▸ Exercise instructions:
Which lines below fall between the one containing "Verdict before the" and the one containing "Prior Instruction I-13470"? Repeat them exactly, counting both of those lines, and add nothing else.

══════════

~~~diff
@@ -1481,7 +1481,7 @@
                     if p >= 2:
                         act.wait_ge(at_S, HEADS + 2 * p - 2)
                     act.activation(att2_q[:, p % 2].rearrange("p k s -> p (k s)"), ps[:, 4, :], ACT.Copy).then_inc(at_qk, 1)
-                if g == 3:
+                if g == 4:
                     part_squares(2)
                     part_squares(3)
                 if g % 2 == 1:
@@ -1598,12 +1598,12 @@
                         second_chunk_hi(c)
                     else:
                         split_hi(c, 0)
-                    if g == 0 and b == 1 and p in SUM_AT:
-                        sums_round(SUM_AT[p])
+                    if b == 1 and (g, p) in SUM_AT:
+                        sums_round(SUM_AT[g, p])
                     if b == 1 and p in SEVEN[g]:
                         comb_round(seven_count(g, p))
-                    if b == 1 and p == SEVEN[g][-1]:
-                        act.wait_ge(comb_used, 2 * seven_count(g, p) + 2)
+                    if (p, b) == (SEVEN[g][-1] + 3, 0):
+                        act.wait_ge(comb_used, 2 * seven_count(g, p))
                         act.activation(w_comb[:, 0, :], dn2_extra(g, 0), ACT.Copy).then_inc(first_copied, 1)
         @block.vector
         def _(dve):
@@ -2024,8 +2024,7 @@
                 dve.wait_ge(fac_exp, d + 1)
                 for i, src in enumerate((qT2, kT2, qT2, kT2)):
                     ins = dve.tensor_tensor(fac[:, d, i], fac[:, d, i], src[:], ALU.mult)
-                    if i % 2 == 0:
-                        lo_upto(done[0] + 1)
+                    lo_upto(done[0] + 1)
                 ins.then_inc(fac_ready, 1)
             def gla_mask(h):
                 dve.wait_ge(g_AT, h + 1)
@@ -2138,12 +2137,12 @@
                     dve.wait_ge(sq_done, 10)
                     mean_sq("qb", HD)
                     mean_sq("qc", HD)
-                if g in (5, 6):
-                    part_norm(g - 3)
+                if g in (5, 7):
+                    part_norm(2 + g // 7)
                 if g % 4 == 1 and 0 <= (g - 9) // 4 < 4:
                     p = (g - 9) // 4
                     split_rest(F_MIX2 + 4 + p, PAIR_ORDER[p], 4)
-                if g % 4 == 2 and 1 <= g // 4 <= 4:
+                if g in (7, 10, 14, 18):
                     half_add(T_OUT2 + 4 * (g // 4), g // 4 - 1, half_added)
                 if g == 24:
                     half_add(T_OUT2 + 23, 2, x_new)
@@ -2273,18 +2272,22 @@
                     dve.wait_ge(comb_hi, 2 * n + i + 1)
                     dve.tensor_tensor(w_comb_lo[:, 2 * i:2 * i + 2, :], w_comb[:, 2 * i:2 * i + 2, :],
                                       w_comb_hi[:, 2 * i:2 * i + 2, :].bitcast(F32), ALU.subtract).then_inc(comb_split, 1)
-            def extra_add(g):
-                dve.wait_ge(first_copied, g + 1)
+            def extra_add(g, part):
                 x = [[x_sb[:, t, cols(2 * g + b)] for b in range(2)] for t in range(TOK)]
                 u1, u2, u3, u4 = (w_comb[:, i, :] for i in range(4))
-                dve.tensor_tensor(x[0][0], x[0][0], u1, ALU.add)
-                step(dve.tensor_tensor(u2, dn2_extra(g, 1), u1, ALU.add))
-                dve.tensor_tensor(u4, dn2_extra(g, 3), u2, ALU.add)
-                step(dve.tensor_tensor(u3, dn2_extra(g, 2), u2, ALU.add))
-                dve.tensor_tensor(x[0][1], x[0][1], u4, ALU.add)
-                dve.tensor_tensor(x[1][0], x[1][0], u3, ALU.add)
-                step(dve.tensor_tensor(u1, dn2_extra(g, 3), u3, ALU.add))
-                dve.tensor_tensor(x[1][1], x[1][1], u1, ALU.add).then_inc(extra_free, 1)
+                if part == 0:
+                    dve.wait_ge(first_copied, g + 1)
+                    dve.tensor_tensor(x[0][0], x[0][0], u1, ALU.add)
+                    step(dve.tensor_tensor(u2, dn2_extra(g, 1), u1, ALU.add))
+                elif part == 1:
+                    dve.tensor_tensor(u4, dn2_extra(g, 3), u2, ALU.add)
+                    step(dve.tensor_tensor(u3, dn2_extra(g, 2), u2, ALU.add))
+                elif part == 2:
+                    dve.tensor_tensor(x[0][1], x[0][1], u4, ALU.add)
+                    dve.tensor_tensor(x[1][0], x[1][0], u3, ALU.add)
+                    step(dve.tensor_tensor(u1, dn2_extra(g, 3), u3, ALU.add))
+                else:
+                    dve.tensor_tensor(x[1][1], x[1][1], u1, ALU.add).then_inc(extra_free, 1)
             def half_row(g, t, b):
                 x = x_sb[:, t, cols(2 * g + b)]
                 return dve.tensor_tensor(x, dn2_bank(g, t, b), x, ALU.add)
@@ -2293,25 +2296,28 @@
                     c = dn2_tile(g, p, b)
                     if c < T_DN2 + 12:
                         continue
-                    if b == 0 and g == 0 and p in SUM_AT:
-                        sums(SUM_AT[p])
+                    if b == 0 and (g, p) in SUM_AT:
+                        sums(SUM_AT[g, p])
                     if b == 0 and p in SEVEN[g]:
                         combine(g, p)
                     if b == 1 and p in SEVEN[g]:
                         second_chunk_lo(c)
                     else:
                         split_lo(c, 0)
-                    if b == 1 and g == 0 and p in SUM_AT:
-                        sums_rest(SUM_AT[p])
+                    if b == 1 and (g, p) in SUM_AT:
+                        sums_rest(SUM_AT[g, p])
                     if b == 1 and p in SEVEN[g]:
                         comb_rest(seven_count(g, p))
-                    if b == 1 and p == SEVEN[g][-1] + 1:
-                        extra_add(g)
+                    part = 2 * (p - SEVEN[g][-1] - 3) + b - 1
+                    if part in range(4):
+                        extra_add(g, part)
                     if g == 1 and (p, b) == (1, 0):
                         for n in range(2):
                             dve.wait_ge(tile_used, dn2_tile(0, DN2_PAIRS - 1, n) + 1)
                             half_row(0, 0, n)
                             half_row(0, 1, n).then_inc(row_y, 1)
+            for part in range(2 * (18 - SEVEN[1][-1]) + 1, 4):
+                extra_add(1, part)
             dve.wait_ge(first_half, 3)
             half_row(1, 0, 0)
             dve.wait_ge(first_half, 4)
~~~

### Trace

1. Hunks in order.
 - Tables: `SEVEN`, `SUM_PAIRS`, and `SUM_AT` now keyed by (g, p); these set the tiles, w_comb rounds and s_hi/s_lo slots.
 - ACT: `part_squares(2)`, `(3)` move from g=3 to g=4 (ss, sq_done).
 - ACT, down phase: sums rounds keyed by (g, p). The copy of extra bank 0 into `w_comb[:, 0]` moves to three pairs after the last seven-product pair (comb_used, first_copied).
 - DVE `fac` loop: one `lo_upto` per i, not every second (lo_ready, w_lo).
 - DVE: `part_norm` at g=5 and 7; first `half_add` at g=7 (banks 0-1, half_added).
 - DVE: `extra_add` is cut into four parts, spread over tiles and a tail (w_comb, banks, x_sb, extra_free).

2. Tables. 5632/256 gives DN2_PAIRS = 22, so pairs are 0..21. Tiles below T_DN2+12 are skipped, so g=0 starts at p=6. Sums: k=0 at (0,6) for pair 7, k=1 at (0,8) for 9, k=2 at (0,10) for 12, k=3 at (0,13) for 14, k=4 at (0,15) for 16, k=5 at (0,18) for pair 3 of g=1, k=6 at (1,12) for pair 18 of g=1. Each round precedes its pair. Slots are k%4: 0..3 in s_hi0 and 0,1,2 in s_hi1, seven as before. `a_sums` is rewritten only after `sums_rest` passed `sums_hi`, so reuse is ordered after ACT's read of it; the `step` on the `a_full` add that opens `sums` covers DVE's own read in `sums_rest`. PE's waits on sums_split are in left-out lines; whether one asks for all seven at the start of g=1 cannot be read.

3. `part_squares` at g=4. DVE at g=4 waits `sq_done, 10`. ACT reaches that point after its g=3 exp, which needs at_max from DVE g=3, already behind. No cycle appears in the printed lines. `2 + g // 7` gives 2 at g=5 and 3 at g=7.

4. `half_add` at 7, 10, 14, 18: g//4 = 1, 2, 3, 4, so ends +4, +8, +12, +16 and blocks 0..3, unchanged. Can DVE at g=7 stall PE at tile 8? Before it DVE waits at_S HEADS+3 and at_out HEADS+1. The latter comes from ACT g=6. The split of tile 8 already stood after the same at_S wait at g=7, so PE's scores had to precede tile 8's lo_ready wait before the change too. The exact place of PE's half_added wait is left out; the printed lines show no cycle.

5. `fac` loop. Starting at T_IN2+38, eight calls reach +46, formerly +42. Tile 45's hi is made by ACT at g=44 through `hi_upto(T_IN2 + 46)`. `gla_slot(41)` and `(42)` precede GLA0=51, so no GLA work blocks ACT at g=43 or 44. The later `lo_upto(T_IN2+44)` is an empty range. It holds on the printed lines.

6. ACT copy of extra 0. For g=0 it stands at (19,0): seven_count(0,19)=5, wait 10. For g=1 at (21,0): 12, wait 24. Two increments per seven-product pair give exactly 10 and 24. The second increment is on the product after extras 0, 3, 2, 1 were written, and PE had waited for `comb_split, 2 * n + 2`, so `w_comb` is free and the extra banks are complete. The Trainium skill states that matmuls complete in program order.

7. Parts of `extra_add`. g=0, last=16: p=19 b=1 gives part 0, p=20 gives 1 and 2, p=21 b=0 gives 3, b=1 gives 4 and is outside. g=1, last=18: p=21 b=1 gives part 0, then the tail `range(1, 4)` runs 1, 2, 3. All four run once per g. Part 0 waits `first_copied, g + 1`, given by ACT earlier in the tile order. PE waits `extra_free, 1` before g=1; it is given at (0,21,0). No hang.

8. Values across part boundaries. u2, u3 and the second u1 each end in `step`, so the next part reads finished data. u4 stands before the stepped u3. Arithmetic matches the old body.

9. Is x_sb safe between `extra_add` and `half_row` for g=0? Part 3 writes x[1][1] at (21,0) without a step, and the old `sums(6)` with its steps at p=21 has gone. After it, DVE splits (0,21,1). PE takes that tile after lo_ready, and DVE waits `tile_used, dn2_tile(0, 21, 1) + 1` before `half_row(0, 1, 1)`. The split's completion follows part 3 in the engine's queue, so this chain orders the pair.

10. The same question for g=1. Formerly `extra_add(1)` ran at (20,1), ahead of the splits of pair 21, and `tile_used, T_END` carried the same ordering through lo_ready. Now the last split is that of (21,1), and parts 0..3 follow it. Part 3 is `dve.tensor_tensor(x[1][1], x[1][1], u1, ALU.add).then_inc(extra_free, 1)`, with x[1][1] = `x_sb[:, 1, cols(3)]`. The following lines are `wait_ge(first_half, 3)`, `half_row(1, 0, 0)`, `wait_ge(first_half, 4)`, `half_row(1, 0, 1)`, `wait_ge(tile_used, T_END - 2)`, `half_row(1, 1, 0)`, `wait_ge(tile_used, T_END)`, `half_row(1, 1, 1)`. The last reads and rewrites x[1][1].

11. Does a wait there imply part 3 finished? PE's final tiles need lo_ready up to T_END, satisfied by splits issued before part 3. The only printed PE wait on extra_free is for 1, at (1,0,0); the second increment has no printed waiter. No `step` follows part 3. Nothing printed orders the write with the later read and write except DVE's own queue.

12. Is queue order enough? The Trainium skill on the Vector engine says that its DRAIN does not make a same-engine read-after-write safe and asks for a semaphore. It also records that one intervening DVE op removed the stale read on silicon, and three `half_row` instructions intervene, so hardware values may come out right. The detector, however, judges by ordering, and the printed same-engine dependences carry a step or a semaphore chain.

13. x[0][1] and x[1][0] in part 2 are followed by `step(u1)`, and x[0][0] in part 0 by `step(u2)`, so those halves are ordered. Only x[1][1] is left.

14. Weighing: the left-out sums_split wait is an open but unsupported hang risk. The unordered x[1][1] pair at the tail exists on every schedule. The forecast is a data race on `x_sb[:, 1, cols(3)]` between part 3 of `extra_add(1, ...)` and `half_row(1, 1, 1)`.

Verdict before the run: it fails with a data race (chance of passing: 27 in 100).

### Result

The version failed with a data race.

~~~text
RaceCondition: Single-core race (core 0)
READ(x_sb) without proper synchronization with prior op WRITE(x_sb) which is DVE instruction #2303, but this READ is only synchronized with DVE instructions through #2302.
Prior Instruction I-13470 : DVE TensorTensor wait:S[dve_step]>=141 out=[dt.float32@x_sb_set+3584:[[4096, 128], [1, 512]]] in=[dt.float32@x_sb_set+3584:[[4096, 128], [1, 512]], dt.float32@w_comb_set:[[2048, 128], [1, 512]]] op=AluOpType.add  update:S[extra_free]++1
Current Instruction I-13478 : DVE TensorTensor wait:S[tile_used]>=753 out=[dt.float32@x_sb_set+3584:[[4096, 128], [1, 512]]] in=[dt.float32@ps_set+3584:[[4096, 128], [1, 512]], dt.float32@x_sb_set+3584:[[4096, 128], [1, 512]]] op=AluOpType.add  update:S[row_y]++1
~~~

══════════

▸ Answer to this exercise:
Verdict before the run: it fails with a data race (chance of passing: 27 in 100).

### Result

The version failed with a data race.

~~~text
RaceCondition: Single-core race (core 0)
READ(x_sb) without proper synchronization with prior op WRITE(x_sb) which is DVE instruction #2303, but this READ is only synchronized with DVE instructions through #2302.
Prior Instruction I-13470 : DVE TensorTensor wait:S[dve_step]>=141 out=[dt.float32@x_sb_set+3584:[[4096, 128], [1, 512]]] in=[dt.float32@x_sb_set+3584:[[4096, 128], [1, 512]], dt.float32@w_comb_set:[[2048, 128], [1, 512]]] op=AluOpType.add  update:S[extra_free]++1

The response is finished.